> [TASK GOAL] Count every line that includes the string "dtype" in the entries that follow. Nothing besides the number is needed.

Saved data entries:
-=-=-=-=-
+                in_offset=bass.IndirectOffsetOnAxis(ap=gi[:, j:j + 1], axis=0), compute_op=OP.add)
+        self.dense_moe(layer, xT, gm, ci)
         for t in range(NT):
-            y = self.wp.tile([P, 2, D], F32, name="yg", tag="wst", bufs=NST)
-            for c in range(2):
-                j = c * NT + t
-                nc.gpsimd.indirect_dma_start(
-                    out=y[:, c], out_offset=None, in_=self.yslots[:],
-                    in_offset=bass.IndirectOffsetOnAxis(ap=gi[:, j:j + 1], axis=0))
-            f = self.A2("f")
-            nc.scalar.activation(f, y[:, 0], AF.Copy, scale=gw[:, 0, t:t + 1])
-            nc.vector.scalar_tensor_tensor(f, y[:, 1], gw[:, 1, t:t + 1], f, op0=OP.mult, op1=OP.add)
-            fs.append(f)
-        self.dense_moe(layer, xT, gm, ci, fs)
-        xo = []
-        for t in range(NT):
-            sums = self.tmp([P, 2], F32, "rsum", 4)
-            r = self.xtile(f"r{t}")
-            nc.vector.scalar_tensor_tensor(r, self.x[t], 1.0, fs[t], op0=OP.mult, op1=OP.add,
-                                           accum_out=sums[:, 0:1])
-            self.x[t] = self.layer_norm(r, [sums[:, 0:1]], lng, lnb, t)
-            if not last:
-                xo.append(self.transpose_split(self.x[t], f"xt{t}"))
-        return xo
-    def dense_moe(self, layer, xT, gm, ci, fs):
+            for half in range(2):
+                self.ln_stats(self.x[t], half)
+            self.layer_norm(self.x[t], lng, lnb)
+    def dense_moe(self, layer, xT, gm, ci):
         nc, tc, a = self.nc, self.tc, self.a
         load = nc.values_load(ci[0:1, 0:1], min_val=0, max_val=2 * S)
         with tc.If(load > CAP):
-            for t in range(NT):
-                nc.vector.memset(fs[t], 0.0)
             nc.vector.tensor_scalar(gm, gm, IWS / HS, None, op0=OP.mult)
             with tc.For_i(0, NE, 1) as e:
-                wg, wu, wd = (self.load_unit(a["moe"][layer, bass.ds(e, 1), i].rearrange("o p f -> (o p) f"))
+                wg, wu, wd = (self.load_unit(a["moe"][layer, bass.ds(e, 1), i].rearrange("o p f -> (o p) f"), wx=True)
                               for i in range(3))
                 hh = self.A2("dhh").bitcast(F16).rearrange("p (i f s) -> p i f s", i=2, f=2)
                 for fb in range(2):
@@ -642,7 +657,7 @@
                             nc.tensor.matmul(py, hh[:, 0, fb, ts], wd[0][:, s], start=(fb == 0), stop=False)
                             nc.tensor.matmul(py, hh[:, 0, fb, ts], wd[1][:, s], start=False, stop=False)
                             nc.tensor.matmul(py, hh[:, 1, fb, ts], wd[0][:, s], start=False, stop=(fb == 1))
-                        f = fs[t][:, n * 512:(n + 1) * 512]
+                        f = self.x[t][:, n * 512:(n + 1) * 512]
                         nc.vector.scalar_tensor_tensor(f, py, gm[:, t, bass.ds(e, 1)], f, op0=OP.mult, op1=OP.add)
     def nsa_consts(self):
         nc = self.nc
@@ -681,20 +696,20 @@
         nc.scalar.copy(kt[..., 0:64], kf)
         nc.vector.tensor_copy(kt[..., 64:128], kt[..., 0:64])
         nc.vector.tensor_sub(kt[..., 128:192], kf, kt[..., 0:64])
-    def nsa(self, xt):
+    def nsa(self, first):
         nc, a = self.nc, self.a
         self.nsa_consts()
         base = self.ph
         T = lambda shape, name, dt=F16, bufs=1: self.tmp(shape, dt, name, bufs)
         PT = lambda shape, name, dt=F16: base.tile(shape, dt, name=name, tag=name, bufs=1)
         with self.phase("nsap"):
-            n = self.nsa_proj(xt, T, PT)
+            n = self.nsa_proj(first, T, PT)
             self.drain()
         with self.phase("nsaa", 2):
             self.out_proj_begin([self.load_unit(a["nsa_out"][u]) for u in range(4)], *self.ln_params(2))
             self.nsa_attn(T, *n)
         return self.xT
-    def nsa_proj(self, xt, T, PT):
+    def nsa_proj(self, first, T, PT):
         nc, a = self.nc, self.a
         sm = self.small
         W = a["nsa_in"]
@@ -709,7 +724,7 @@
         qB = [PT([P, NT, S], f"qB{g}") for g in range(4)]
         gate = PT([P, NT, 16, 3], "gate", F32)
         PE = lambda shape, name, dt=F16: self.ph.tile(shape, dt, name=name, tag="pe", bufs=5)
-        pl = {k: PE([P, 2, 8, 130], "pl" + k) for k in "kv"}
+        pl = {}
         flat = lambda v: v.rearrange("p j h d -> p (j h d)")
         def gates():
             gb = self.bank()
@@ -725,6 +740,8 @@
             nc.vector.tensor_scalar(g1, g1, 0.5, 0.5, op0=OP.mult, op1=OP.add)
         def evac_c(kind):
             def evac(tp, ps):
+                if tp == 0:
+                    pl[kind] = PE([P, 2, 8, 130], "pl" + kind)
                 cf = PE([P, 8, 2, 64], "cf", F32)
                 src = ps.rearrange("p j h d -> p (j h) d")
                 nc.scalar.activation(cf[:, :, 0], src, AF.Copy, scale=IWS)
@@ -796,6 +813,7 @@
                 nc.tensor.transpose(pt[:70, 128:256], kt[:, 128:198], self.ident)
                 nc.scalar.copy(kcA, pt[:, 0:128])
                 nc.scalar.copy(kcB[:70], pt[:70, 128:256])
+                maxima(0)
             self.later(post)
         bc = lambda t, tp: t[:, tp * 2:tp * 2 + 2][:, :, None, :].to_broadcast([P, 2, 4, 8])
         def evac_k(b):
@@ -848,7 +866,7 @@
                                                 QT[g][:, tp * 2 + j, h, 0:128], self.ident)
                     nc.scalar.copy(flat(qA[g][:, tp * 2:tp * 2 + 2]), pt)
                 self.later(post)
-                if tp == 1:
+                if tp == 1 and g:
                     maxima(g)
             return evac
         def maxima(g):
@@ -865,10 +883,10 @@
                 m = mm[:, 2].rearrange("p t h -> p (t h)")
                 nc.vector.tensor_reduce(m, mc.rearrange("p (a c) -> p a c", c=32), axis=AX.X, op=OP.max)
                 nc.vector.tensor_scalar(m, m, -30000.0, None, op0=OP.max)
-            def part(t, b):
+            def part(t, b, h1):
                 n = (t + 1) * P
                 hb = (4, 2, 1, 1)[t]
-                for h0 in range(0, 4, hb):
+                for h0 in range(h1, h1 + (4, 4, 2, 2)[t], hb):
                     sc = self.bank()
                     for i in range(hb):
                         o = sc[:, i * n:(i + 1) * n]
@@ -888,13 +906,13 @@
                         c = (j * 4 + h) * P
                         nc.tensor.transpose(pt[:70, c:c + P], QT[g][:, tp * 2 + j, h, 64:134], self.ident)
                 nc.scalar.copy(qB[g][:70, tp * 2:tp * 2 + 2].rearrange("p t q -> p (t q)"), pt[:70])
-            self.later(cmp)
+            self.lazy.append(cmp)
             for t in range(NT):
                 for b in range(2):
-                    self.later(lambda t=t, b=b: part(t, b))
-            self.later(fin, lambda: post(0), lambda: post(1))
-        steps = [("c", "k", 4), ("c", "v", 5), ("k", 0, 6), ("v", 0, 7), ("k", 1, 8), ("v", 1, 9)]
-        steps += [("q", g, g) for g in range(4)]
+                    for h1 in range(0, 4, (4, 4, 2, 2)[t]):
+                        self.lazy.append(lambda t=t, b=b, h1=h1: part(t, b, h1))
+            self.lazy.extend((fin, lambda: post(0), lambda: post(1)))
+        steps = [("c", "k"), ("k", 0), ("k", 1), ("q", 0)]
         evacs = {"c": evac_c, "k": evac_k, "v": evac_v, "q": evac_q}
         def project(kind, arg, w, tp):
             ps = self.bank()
-=-=-=-=-
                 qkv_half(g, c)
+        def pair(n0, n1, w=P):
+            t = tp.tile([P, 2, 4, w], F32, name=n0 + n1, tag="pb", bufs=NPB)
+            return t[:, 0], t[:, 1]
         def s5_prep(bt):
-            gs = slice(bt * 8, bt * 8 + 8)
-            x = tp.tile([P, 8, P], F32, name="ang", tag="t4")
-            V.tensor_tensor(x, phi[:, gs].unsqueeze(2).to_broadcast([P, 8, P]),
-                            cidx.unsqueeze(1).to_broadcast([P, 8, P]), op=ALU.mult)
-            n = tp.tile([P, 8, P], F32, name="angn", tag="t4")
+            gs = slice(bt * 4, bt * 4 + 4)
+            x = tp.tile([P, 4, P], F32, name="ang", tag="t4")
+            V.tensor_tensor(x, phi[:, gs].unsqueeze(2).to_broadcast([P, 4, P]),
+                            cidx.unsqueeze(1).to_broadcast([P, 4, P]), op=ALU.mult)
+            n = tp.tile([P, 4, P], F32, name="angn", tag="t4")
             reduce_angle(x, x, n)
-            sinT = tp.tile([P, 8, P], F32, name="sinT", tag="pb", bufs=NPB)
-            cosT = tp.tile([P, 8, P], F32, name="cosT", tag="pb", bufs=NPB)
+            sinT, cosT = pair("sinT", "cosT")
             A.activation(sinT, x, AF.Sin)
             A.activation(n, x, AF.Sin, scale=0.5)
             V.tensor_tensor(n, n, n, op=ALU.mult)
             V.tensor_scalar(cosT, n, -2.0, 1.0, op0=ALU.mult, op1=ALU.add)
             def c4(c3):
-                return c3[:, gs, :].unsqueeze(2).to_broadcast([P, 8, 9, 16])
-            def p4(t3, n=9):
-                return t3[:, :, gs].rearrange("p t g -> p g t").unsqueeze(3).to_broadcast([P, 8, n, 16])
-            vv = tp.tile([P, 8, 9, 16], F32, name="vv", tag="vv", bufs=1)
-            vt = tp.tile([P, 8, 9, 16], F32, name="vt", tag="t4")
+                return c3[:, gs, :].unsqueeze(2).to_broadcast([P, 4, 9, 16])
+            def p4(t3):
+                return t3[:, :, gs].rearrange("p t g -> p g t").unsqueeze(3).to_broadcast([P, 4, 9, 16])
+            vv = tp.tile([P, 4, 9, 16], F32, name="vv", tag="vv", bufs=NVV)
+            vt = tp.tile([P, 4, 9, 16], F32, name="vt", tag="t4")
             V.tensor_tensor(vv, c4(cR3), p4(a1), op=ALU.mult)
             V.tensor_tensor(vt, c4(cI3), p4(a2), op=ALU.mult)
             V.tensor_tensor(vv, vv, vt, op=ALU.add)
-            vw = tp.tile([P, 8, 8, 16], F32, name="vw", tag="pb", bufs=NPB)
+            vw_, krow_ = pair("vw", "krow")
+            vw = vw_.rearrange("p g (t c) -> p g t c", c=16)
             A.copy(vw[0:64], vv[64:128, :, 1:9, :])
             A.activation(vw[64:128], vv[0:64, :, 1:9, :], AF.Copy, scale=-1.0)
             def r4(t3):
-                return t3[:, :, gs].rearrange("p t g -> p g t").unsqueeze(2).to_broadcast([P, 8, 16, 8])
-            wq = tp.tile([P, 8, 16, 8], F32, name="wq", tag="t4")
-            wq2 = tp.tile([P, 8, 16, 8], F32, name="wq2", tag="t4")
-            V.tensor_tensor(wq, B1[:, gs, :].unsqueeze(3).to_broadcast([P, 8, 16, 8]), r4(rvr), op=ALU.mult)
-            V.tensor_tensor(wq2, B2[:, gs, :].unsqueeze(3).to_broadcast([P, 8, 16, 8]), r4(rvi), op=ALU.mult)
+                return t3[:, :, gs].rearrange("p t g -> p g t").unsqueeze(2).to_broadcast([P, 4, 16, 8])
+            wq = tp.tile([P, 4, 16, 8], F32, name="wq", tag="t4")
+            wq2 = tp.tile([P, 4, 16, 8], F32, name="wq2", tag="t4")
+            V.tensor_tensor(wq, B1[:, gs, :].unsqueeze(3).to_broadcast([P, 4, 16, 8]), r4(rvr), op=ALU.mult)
-=-=-=-=-
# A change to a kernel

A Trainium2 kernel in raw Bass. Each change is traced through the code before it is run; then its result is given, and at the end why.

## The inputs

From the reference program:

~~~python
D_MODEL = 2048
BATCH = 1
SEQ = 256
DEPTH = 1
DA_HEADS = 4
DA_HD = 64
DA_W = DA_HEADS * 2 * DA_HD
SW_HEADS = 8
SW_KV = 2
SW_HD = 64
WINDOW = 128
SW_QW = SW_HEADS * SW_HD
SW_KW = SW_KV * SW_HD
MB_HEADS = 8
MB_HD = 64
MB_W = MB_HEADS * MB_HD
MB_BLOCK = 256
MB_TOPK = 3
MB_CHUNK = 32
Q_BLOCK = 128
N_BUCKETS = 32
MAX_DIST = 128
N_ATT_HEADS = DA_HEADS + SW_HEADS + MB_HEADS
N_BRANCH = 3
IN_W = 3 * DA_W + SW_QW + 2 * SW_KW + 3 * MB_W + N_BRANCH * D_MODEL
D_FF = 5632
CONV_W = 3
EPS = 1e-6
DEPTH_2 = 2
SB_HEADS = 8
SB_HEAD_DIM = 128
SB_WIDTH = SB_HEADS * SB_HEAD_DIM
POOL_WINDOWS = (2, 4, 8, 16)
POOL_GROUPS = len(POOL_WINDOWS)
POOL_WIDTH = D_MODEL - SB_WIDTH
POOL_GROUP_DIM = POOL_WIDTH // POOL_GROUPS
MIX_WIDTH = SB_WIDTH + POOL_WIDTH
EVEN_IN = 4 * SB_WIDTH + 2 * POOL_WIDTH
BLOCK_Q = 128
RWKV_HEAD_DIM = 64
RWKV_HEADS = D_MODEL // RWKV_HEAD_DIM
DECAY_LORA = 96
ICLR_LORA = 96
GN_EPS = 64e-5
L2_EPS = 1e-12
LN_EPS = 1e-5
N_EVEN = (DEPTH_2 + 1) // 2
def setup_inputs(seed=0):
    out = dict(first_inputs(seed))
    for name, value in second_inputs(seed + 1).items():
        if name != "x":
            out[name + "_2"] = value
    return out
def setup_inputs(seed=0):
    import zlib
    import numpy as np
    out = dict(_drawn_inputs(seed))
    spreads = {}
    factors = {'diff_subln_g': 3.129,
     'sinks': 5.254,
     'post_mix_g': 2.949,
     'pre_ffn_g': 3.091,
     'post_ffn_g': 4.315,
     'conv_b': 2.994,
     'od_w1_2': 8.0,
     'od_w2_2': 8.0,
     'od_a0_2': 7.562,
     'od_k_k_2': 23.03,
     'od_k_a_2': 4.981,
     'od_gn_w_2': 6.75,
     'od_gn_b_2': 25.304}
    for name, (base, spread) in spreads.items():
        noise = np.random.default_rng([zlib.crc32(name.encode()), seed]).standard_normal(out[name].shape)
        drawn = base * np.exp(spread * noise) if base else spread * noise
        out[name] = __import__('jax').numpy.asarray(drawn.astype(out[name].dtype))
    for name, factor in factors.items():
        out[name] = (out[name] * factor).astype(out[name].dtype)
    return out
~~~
-=-=-=-=-
> [SOLVED EXERCISE] 2